Search the data for the word "Traceback" and copy every line where it occurs.

[SOURCE INFORMATION Boundary: Start]

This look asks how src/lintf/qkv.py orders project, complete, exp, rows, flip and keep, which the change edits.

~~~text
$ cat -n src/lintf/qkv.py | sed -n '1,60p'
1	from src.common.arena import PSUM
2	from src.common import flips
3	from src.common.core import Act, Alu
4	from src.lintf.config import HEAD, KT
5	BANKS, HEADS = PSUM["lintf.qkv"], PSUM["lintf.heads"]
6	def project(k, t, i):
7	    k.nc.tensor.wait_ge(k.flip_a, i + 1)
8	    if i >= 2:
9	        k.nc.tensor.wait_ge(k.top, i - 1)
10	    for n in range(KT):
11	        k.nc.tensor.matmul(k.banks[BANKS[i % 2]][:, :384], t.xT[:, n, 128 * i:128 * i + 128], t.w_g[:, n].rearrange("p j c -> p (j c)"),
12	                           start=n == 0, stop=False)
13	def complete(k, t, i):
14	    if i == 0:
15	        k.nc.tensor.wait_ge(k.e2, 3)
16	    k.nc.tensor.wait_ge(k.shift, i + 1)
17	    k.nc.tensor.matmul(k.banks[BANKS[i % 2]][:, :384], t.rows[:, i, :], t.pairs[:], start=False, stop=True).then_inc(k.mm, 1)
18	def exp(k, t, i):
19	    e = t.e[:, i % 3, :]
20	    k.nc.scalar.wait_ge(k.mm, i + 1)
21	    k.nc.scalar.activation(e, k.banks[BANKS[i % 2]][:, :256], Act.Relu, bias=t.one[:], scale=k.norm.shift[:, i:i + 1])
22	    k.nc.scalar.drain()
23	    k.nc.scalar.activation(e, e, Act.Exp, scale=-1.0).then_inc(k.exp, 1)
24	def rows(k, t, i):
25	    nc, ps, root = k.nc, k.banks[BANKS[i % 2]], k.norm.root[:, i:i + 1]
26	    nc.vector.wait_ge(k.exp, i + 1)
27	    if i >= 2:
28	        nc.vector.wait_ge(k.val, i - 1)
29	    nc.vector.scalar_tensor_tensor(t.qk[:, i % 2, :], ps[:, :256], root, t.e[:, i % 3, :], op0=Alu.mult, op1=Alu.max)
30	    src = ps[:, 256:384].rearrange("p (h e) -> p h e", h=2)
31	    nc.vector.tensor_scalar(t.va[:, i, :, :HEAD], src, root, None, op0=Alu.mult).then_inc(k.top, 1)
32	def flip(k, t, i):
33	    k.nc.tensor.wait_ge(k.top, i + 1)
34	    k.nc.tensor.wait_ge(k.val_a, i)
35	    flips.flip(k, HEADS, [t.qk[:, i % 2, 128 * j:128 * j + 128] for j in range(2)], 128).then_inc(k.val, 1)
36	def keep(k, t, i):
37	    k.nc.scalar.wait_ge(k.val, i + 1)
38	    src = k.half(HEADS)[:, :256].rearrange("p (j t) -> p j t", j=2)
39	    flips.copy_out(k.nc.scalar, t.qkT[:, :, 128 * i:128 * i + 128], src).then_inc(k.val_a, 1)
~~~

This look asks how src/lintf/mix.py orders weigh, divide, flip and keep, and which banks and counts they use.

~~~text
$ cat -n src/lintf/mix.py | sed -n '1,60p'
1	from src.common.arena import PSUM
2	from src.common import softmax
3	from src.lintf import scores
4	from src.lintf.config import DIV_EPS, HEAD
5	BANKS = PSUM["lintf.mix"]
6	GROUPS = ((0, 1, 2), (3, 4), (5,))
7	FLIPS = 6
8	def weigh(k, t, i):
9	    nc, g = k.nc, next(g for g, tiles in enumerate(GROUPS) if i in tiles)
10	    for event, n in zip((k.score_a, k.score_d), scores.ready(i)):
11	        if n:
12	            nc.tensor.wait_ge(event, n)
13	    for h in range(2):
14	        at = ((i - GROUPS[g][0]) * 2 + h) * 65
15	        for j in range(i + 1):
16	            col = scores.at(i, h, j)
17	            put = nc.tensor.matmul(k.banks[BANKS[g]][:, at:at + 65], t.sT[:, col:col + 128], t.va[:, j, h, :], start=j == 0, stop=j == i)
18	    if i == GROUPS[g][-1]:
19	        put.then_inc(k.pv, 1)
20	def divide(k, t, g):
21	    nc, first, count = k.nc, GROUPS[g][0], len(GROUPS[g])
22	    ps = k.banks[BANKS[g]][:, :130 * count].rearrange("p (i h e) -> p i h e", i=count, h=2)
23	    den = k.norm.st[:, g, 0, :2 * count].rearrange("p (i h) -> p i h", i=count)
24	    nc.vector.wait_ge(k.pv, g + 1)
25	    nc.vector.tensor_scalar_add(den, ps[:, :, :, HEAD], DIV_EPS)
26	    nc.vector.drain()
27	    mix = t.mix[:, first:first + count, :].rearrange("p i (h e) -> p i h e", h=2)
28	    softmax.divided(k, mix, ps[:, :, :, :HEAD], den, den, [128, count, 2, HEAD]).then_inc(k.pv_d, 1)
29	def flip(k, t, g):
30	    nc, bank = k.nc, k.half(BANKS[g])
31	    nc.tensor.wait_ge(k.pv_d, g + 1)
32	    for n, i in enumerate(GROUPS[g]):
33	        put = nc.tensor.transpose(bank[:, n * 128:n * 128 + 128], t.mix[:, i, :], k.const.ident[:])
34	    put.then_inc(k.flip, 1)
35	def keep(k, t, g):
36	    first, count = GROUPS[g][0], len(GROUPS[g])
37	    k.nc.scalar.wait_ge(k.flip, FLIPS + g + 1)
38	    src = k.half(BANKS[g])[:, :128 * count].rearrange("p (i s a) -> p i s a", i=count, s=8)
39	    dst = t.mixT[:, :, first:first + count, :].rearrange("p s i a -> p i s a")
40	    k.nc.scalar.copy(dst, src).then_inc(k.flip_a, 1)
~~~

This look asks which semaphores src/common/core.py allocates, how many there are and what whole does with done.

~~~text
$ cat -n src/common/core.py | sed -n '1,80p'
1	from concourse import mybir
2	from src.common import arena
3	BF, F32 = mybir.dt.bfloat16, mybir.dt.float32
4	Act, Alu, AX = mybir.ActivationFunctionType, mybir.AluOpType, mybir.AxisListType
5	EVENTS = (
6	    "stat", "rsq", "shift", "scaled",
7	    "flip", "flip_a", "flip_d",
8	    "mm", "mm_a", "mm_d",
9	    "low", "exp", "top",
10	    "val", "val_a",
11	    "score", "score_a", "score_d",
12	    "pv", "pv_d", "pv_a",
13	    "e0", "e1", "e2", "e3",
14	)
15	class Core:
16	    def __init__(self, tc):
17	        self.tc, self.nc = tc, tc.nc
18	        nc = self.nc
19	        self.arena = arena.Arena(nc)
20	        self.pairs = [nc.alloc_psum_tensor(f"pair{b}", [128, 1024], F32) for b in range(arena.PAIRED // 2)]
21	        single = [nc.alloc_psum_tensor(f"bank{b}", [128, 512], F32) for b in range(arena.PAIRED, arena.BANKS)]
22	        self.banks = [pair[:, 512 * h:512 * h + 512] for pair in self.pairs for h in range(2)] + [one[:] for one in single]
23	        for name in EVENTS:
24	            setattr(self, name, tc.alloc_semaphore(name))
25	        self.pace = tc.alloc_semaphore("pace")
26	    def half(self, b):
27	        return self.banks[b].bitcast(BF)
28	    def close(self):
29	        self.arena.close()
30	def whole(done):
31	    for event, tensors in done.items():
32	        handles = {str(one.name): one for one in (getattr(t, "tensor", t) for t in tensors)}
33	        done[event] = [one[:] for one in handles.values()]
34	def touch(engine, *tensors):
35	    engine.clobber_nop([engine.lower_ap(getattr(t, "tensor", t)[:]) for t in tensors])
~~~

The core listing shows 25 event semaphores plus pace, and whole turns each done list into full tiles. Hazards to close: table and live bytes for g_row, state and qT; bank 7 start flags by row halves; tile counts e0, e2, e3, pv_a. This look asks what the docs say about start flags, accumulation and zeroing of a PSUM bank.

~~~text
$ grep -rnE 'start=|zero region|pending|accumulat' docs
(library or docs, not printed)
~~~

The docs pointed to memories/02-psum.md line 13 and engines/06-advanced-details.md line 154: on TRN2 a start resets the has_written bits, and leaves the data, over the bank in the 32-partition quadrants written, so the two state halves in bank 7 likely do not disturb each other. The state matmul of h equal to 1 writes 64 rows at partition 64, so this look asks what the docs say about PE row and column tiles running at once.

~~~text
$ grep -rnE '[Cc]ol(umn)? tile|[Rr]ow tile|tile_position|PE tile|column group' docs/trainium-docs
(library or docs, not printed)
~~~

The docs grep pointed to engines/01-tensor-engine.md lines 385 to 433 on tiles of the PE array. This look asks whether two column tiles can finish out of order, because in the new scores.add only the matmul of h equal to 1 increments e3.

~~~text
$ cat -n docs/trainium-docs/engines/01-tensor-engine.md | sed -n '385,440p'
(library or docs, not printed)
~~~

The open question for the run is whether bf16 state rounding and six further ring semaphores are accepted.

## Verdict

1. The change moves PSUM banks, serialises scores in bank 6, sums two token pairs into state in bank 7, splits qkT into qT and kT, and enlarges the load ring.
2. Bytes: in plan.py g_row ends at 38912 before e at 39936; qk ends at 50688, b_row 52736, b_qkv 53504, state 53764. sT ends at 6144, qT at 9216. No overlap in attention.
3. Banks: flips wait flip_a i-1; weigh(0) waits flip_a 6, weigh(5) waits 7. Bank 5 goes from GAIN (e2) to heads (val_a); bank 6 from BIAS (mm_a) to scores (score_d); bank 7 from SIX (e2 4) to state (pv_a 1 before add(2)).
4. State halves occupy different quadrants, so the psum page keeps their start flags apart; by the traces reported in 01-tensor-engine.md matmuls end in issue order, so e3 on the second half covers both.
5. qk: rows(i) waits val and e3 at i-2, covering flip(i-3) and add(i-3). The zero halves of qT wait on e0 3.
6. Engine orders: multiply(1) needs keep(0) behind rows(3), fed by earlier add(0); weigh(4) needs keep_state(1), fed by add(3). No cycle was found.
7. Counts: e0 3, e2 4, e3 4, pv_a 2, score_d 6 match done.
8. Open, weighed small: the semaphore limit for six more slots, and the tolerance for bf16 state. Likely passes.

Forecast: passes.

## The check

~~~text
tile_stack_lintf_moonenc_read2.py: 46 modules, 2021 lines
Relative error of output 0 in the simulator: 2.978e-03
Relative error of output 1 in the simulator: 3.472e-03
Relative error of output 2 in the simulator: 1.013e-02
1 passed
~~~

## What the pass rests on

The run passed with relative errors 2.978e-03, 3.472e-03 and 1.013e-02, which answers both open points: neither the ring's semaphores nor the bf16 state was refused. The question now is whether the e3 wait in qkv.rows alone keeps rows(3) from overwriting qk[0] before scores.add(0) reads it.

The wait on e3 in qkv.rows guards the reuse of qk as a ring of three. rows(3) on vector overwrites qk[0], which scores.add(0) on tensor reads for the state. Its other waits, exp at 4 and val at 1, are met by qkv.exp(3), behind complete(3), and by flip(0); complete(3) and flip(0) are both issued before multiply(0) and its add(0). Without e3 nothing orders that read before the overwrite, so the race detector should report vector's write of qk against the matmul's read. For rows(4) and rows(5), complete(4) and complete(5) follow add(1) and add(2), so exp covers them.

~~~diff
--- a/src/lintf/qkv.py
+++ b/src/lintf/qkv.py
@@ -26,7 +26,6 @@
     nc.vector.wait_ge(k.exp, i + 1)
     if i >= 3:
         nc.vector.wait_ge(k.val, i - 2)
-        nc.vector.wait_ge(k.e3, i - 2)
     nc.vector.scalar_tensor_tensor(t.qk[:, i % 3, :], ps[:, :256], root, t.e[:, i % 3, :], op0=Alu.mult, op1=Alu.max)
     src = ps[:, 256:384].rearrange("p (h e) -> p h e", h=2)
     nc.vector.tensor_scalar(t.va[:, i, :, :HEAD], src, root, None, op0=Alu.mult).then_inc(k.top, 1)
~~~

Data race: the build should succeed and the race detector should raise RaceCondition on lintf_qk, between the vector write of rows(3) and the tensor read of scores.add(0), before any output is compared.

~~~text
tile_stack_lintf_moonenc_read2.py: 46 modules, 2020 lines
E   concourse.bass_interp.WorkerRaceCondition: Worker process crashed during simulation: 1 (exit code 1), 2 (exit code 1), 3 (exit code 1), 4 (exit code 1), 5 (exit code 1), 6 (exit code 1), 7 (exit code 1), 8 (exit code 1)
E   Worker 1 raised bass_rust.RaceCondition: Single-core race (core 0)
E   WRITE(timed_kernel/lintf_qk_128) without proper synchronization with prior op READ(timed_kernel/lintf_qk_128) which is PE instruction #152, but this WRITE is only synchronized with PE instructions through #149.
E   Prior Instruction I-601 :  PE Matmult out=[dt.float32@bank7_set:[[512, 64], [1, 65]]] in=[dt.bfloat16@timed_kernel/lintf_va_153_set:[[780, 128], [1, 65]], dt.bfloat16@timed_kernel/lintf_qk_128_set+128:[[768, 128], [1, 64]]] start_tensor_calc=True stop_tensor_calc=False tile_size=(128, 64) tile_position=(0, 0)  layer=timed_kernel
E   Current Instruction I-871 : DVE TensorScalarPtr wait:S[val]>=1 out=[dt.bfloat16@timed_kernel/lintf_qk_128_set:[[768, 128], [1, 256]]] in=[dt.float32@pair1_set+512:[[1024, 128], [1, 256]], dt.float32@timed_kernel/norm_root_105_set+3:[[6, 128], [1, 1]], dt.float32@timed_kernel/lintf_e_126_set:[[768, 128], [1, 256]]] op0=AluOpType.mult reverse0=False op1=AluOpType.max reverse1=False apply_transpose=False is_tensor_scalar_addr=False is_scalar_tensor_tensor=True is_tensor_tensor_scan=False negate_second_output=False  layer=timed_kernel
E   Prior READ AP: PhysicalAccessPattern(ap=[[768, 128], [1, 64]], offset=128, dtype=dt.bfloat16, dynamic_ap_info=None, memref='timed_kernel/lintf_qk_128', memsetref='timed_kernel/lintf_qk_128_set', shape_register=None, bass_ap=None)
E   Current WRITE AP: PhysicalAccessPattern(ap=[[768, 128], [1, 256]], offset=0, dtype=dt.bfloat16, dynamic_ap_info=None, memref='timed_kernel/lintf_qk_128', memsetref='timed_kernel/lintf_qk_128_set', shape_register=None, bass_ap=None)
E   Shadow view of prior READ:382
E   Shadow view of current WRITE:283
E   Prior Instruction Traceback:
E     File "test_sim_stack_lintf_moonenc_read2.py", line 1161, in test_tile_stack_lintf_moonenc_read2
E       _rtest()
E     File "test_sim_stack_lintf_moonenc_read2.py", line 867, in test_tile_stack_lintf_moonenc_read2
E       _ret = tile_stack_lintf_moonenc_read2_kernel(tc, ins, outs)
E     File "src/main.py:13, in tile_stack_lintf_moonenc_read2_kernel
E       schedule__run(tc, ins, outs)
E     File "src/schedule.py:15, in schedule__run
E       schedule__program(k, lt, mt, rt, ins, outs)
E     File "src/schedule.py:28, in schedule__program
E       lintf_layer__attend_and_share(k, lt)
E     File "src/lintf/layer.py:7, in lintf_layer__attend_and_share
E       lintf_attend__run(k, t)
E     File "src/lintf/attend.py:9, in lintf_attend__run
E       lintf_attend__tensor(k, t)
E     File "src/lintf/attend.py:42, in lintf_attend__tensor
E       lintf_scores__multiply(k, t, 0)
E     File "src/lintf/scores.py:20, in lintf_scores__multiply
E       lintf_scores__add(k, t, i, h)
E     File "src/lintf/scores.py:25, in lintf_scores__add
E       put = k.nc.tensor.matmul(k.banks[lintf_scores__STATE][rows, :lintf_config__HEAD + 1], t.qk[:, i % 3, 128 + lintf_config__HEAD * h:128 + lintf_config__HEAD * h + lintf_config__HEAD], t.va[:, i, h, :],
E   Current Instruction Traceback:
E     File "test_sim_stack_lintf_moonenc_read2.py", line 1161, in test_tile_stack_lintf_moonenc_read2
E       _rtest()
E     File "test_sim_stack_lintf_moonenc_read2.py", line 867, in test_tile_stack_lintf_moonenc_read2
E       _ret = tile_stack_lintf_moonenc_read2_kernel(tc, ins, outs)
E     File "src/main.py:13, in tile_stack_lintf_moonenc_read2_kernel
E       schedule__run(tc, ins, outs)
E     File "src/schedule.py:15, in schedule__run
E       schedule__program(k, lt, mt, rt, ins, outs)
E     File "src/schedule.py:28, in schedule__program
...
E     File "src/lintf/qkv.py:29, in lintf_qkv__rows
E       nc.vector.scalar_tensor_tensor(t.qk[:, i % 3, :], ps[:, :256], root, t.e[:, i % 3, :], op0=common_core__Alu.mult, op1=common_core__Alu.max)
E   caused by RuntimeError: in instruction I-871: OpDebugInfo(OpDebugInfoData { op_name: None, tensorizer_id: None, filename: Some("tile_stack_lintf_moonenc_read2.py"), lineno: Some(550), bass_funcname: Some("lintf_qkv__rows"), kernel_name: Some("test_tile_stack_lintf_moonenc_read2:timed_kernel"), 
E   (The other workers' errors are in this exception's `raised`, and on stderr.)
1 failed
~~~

[SOURCE INFORMATION Boundary: End]

== RESULT BELOW ==
E   Prior Instruction Traceback:
E   Current Instruction Traceback:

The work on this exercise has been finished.